- [Records for processing]

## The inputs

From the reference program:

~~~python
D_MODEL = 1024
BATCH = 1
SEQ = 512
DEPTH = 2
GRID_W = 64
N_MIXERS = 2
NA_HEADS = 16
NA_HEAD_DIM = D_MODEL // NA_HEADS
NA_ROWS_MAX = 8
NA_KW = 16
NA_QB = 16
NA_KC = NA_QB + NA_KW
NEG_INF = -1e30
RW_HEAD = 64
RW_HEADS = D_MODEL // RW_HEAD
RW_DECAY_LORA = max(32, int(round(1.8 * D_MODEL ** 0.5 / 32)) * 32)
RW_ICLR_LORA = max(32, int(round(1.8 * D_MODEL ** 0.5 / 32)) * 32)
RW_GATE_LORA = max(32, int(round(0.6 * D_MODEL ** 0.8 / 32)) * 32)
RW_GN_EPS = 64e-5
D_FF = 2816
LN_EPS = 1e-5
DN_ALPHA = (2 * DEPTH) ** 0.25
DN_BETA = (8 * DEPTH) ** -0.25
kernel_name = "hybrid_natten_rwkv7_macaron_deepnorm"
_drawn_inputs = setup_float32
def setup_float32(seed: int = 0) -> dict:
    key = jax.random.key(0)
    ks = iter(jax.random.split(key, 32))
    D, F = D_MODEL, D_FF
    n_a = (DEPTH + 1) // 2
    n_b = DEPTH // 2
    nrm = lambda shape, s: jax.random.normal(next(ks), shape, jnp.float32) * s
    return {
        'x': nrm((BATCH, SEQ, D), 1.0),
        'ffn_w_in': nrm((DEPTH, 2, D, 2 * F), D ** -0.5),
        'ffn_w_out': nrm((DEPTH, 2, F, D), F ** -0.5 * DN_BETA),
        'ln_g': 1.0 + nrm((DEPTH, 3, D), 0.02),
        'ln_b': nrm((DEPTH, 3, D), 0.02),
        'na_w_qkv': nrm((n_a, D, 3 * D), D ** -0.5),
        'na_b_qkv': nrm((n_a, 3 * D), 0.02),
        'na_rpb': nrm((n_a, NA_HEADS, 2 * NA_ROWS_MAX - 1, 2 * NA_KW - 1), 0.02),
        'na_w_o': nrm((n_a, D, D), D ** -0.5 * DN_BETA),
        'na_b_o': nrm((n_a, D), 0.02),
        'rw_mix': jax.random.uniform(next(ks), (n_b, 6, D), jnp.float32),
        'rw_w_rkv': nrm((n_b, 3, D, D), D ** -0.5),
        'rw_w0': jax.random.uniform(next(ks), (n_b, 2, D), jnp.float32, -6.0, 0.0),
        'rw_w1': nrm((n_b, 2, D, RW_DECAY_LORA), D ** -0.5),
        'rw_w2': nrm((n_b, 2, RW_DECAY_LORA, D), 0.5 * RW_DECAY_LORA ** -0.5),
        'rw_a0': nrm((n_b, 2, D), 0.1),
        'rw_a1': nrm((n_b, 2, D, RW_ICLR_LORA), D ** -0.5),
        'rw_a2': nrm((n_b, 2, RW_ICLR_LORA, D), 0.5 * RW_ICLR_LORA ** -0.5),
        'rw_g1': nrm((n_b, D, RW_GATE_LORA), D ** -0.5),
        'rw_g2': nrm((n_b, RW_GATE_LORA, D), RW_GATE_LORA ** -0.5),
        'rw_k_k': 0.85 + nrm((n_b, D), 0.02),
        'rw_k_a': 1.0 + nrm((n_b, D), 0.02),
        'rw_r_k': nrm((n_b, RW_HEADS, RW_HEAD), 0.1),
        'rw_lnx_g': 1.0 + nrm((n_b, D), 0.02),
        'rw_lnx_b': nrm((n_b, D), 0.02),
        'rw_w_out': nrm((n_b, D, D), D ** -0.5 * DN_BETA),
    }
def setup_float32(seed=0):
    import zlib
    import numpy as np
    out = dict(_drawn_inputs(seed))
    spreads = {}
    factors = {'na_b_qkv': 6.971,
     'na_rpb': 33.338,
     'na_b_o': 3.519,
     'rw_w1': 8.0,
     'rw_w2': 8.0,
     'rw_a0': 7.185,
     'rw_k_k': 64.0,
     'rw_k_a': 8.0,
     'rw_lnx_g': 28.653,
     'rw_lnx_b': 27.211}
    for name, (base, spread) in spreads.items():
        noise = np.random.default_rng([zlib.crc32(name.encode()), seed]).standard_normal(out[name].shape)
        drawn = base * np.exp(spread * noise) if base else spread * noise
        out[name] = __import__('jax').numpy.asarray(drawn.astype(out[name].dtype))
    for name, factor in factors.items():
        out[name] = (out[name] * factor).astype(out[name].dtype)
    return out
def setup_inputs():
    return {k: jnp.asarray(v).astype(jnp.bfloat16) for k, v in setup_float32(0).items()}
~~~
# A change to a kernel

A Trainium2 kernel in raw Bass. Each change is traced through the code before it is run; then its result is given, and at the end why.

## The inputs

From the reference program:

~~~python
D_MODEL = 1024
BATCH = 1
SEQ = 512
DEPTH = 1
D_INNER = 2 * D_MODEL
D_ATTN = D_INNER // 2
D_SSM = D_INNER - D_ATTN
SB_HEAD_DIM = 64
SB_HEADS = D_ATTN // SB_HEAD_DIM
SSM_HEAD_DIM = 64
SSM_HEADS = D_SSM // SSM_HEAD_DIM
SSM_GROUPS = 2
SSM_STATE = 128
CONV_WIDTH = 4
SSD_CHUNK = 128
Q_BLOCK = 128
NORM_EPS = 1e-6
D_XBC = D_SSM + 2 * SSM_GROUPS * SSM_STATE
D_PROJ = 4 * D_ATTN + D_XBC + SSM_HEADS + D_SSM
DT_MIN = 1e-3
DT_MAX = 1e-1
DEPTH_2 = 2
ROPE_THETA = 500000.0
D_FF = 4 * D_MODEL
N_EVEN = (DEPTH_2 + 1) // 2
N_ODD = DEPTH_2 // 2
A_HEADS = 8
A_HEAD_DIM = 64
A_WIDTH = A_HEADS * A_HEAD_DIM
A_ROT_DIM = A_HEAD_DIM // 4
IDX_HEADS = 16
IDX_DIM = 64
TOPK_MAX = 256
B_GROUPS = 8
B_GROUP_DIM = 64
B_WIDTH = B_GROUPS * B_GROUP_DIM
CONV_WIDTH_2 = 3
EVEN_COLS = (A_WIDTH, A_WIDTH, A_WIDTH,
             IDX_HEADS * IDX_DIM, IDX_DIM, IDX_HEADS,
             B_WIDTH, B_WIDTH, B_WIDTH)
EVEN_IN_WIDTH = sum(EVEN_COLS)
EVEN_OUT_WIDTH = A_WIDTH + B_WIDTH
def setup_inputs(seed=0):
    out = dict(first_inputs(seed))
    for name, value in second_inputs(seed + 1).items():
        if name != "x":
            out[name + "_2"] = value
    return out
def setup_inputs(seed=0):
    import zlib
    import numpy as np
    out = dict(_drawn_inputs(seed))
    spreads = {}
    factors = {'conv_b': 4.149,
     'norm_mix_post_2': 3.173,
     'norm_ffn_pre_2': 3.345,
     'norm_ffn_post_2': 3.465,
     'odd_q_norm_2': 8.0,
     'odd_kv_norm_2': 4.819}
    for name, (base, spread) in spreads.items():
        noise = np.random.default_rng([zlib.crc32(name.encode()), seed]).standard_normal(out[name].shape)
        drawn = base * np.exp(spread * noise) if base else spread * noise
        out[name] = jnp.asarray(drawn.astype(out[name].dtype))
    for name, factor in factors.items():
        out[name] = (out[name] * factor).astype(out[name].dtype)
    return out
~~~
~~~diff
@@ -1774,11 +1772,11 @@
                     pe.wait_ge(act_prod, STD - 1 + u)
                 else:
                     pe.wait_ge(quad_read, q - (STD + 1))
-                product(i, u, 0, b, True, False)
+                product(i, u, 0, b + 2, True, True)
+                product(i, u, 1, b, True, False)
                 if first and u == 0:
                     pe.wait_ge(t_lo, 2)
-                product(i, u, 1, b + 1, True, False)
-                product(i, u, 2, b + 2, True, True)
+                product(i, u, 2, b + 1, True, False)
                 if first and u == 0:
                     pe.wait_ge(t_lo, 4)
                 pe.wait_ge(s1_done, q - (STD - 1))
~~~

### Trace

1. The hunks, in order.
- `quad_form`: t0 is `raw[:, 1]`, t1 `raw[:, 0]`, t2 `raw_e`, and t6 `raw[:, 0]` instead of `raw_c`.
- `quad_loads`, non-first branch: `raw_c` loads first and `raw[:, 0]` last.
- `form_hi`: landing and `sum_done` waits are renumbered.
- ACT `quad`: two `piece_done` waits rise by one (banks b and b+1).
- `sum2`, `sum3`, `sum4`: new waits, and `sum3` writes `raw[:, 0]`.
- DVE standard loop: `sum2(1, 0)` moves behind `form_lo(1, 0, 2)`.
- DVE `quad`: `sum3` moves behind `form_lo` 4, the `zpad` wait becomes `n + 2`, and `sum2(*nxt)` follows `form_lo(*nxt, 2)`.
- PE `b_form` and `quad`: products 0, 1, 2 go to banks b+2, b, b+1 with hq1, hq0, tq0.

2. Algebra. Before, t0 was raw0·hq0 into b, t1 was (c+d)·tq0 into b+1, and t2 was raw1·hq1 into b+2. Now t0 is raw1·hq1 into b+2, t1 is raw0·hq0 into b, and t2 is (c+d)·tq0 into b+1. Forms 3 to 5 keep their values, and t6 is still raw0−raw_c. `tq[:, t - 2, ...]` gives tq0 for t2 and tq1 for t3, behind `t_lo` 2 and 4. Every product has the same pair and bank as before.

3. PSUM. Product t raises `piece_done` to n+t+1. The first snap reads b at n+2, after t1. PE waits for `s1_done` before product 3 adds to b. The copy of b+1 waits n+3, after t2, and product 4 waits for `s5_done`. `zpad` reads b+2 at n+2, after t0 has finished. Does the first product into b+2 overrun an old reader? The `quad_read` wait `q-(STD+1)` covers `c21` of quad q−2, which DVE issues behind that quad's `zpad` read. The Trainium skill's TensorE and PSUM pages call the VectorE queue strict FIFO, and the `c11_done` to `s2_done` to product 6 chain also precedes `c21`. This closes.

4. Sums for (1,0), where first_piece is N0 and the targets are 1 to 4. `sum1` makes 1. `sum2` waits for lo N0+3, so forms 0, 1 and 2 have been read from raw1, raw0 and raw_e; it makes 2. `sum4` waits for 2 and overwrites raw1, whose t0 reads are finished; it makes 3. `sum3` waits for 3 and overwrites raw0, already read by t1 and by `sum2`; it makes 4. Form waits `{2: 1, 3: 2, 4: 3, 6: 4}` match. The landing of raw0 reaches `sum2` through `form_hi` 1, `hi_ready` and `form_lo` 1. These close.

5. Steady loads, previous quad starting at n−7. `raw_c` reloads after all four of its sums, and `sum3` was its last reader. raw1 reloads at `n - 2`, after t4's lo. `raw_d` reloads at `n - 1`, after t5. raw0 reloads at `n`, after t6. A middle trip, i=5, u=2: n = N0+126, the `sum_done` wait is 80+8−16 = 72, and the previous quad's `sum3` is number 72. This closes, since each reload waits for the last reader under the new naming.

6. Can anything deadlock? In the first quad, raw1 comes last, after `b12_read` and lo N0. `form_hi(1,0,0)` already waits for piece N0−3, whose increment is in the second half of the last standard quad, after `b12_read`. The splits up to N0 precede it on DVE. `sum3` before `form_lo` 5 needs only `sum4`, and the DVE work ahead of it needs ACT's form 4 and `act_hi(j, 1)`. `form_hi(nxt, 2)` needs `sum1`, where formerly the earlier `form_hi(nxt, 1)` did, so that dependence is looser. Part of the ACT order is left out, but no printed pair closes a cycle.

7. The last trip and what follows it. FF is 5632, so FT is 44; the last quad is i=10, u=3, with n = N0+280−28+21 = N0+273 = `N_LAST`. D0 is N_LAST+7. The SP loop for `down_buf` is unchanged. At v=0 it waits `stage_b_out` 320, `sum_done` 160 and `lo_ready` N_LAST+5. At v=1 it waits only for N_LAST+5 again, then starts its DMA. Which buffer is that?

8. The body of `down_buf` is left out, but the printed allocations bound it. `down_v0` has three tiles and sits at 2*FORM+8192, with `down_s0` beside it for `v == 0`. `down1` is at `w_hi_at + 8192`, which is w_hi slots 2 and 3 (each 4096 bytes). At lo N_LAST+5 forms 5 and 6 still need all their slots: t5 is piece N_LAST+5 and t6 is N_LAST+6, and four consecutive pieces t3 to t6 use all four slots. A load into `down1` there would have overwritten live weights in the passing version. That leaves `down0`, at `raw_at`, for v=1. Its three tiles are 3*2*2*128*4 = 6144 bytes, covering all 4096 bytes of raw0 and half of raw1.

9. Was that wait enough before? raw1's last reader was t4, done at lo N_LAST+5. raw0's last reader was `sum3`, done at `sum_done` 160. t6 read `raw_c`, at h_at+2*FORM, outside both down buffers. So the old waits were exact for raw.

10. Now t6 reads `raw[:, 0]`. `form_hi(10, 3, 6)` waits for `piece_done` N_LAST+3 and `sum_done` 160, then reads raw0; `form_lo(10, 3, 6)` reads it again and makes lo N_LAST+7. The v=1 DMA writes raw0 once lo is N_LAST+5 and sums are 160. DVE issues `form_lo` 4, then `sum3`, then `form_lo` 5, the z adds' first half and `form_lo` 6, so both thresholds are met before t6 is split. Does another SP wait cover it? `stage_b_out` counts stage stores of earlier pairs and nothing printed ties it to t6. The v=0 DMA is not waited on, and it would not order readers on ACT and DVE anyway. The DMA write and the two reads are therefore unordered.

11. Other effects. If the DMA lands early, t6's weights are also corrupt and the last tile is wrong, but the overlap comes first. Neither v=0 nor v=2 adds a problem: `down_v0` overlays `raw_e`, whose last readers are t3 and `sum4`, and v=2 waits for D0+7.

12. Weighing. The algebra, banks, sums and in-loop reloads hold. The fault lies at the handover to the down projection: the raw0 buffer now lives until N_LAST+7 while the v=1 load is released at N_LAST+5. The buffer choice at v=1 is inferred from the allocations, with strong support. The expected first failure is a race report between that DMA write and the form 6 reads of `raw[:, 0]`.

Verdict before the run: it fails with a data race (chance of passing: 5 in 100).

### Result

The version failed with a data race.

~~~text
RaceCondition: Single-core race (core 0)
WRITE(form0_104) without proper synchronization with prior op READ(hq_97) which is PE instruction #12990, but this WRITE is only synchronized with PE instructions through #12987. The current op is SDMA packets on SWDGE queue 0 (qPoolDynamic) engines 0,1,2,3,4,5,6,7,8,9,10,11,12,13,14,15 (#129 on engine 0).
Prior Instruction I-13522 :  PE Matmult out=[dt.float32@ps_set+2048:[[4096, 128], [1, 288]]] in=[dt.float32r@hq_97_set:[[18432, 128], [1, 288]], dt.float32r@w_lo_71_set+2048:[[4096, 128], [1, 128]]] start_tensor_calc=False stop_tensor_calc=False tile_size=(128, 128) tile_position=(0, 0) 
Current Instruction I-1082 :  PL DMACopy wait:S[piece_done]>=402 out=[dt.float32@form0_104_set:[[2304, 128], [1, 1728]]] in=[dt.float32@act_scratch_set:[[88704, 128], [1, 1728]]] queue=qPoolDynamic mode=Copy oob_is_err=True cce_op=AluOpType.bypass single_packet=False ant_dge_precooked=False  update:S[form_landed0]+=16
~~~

- [Task brief] Only the lines from the one containing "1. The hunks, in order." through the one containing "b and b+1)." are to be retyped, both boundary lines included, with no other material.

- [Response to the exercise]
1. The hunks, in order.
- `quad_form`: t0 is `raw[:, 1]`, t1 `raw[:, 0]`, t2 `raw_e`, and t6 `raw[:, 0]` instead of `raw_c`.
- `quad_loads`, non-first branch: `raw_c` loads first and `raw[:, 0]` last.
- `form_hi`: landing and `sum_done` waits are renumbered.
- ACT `quad`: two `piece_done` waits rise by one (banks b and b+1).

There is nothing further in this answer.